=== ACTIVITY ===
Copy word for word, please, the lines of the entries below running from the one containing "6. Bank 0 hand-offs." to the one containing "9. Turn banks.", both ends included.

◆ ◆ ◆ ◆ ◆ ◆ ◆

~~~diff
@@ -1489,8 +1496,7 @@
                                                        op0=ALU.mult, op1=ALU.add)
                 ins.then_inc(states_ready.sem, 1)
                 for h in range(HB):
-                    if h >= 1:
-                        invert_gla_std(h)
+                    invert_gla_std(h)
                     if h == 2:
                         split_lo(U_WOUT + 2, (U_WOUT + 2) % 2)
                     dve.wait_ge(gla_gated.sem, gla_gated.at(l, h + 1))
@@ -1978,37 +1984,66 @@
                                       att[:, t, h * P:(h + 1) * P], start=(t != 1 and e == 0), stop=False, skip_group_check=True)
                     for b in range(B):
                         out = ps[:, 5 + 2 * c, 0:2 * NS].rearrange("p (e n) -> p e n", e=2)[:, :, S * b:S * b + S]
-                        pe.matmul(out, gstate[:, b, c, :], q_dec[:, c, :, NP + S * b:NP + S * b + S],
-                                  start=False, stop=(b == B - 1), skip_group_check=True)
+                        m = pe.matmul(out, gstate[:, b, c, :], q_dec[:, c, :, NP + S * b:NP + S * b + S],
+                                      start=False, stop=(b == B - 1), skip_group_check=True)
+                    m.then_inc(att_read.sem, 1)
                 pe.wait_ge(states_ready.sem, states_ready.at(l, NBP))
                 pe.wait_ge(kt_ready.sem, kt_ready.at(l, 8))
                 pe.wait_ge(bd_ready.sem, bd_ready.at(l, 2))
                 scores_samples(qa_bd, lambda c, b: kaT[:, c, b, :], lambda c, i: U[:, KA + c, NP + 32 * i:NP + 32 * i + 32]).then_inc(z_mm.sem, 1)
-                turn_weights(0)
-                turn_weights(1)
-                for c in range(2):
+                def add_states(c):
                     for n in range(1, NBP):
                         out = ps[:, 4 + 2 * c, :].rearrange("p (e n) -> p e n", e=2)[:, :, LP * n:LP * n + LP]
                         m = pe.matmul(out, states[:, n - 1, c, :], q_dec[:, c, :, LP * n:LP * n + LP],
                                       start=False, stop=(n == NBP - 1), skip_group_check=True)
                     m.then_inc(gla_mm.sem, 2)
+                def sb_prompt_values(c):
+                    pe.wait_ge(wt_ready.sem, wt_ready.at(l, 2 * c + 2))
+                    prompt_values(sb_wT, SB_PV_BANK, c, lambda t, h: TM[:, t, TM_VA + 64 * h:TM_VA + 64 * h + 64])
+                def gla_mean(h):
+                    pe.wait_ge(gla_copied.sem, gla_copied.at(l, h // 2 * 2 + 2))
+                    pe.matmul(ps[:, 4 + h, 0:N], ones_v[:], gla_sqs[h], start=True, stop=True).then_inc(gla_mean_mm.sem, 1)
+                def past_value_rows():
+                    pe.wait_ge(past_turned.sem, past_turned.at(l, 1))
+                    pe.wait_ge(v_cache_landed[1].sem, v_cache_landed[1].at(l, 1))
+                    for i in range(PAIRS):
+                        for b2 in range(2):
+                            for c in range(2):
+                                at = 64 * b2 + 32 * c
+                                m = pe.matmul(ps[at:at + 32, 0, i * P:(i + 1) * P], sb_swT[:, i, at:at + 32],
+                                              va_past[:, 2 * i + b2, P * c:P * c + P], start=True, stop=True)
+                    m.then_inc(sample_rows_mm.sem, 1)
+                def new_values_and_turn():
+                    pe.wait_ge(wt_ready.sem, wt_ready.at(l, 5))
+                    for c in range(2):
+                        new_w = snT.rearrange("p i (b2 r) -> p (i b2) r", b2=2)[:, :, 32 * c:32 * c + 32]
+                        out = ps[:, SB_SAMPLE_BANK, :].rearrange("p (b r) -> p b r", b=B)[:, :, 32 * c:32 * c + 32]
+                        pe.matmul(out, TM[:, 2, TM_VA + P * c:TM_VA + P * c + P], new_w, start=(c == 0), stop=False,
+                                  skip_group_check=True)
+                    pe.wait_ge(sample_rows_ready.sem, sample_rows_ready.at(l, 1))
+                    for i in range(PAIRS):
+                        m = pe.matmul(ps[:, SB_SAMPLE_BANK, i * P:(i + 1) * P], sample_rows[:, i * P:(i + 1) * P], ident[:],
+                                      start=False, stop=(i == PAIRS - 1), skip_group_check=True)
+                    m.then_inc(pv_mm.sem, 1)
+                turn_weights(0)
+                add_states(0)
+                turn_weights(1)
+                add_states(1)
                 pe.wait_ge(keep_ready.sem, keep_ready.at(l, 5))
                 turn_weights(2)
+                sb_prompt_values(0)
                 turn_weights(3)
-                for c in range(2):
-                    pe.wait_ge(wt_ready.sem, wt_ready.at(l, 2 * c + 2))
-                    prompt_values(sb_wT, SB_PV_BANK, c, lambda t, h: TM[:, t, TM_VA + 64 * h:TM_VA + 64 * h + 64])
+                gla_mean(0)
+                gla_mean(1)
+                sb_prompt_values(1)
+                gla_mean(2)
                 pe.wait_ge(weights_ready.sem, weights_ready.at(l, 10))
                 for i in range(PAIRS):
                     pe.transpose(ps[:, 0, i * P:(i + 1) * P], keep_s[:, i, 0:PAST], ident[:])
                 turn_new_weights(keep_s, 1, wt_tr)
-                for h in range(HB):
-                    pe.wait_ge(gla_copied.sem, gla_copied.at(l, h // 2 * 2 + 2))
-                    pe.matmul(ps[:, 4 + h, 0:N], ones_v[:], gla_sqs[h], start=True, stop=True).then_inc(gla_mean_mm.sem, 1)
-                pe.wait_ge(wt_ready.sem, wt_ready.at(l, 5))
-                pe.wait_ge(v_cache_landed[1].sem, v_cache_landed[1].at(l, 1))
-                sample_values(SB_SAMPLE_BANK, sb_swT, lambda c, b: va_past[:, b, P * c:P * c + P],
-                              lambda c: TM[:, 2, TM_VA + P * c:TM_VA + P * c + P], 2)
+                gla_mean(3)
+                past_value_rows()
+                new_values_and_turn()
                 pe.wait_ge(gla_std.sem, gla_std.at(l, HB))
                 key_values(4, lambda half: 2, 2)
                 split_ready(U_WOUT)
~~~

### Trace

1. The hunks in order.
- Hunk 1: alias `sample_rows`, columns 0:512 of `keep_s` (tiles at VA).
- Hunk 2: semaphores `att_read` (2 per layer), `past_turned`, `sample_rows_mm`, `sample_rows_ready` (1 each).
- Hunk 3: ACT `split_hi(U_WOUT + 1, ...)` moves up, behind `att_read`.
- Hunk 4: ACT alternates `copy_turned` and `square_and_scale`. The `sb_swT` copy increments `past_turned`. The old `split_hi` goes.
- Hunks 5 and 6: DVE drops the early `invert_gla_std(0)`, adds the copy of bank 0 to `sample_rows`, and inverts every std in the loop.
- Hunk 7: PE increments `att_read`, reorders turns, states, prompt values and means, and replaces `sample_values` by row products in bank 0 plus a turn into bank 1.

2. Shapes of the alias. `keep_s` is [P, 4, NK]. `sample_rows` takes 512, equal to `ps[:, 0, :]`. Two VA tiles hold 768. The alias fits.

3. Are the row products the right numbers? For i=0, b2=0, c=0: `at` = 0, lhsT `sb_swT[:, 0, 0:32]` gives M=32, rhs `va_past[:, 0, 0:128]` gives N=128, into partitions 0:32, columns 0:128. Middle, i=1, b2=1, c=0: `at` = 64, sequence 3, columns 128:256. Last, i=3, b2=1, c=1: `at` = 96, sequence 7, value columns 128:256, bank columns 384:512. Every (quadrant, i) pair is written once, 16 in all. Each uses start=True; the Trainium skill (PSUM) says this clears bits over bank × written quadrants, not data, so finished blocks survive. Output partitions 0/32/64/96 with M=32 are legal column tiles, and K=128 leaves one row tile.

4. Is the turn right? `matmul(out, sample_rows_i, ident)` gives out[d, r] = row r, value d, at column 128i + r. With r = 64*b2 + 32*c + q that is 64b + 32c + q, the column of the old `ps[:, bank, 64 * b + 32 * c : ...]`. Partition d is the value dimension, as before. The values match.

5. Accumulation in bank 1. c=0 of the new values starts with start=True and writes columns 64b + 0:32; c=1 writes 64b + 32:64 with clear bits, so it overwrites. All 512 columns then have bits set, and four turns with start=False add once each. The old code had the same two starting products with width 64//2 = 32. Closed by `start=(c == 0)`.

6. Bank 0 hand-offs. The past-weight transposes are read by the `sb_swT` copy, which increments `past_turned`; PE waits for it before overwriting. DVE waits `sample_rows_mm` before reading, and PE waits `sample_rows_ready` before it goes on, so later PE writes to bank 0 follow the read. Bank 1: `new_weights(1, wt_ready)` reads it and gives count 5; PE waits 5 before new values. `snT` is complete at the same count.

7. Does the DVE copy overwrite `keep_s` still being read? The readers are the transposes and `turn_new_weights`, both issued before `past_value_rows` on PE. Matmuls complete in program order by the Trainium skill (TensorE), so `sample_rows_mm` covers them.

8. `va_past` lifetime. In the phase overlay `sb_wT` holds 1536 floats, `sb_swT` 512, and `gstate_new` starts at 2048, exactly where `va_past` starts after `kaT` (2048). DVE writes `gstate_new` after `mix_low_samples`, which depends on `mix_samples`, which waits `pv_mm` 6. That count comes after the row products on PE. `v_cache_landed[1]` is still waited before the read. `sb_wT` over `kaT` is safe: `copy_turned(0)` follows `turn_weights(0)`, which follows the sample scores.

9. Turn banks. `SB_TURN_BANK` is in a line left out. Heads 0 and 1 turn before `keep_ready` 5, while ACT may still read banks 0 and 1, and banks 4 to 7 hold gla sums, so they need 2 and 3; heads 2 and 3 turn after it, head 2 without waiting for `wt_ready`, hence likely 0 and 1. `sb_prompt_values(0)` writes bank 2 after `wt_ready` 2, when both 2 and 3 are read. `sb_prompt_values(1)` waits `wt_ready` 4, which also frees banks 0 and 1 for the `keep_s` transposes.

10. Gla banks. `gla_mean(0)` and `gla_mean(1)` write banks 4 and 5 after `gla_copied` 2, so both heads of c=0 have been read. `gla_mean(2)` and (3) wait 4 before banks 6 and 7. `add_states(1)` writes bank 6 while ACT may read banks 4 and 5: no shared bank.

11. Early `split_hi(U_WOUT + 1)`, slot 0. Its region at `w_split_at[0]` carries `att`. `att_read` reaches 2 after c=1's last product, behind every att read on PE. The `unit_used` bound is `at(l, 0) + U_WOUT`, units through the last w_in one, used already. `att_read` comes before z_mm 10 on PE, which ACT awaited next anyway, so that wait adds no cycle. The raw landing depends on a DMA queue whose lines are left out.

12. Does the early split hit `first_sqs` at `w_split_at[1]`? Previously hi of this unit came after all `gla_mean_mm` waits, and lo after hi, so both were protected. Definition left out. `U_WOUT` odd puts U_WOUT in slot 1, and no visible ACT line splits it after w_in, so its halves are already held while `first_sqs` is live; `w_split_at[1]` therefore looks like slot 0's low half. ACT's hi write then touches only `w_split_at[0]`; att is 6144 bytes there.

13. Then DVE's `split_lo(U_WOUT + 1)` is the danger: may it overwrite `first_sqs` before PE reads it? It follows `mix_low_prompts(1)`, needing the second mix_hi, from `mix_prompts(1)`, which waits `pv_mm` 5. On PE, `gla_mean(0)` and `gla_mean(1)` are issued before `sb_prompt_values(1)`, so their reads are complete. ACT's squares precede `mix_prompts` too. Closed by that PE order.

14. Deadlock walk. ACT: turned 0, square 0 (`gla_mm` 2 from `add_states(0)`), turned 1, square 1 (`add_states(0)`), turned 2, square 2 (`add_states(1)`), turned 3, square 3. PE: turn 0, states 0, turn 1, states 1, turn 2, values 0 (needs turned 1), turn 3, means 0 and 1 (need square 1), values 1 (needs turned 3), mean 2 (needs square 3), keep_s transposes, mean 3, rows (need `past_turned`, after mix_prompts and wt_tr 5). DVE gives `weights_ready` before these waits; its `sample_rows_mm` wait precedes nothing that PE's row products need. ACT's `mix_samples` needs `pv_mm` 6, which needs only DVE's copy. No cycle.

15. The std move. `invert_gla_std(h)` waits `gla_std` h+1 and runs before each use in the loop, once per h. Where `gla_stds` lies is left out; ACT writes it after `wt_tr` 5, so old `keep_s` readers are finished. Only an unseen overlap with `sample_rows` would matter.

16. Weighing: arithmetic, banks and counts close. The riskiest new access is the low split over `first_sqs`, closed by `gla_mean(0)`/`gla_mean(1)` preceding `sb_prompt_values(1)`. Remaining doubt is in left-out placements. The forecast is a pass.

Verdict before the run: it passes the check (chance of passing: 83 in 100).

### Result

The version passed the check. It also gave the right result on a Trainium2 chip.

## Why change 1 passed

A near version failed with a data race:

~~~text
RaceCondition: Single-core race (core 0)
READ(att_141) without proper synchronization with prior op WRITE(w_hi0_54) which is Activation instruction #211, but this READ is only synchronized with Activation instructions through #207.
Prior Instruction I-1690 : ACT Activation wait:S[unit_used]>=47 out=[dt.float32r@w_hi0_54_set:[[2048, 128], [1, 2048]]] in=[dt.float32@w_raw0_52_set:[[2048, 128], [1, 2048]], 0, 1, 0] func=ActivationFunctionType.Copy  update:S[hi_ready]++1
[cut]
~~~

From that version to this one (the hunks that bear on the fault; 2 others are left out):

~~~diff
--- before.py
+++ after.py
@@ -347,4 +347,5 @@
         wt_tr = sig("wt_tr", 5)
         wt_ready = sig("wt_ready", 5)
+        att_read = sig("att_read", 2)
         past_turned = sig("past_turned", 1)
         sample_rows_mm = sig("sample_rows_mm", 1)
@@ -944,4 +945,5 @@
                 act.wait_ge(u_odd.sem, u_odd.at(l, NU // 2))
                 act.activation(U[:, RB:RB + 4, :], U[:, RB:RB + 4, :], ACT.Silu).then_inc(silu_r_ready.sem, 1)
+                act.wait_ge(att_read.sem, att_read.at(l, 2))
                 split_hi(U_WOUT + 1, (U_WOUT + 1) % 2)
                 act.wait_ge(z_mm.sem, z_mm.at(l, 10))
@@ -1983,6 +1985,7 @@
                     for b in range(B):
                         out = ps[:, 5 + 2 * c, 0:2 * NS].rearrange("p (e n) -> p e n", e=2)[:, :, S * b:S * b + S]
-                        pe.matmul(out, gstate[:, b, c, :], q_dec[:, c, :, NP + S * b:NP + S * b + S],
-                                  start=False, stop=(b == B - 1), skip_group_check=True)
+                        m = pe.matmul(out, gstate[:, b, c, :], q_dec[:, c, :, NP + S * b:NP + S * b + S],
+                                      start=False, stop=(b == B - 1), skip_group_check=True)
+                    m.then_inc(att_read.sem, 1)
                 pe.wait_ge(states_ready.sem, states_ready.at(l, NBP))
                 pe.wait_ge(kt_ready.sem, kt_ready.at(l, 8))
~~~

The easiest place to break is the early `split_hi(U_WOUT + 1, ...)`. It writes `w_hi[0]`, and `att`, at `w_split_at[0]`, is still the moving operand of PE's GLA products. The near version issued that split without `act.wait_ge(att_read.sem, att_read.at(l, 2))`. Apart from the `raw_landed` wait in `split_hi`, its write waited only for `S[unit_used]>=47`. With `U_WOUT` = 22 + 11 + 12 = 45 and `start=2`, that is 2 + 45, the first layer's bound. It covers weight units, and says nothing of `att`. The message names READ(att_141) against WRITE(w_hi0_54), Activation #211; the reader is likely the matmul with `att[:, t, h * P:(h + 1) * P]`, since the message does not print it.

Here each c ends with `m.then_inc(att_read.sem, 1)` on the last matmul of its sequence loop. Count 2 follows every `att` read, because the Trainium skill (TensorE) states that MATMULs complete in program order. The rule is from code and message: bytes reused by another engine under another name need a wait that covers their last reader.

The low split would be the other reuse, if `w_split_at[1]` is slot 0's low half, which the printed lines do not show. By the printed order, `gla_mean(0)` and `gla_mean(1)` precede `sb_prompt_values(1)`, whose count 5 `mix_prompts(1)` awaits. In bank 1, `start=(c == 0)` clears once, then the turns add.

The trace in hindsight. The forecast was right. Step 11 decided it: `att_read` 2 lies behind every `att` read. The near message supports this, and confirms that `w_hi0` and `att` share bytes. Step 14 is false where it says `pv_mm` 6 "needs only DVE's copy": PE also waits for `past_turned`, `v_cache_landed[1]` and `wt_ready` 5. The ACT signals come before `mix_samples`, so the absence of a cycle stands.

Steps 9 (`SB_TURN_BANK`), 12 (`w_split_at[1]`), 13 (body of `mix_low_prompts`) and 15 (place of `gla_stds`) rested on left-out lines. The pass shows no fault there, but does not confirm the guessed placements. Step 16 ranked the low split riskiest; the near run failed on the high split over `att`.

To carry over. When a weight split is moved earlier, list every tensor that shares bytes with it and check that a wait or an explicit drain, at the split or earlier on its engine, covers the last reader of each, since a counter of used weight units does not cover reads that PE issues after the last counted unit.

◆ ◆ ◆ ◆ ◆ ◆ ◆

=== EXPECTED ANSWER ===
6. Bank 0 hand-offs. The past-weight transposes are read by the `sb_swT` copy, which increments `past_turned`; PE waits for it before overwriting. DVE waits `sample_rows_mm` before reading, and PE waits `sample_rows_ready` before it goes on, so later PE writes to bank 0 follow the read. Bank 1: `new_weights(1, wt_ready)` reads it and gives count 5; PE waits 5 before new values. `snT` is complete at the same count.

7. Does the DVE copy overwrite `keep_s` still being read? The readers are the transposes and `turn_new_weights`, both issued before `past_value_rows` on PE. Matmuls complete in program order by the Trainium skill (TensorE), so `sample_rows_mm` covers them.

8. `va_past` lifetime. In the phase overlay `sb_wT` holds 1536 floats, `sb_swT` 512, and `gstate_new` starts at 2048, exactly where `va_past` starts after `kaT` (2048). DVE writes `gstate_new` after `mix_low_samples`, which depends on `mix_samples`, which waits `pv_mm` 6. That count comes after the row products on PE. `v_cache_landed[1]` is still waited before the read. `sb_wT` over `kaT` is safe: `copy_turned(0)` follows `turn_weights(0)`, which follows the sample scores.

9. Turn banks. `SB_TURN_BANK` is in a line left out. Heads 0 and 1 turn before `keep_ready` 5, while ACT may still read banks 0 and 1, and banks 4 to 7 hold gla sums, so they need 2 and 3; heads 2 and 3 turn after it, head 2 without waiting for `wt_ready`, hence likely 0 and 1. `sb_prompt_values(0)` writes bank 2 after `wt_ready` 2, when both 2 and 3 are read. `sb_prompt_values(1)` waits `wt_ready` 4, which also frees banks 0 and 1 for the `keep_s` transposes.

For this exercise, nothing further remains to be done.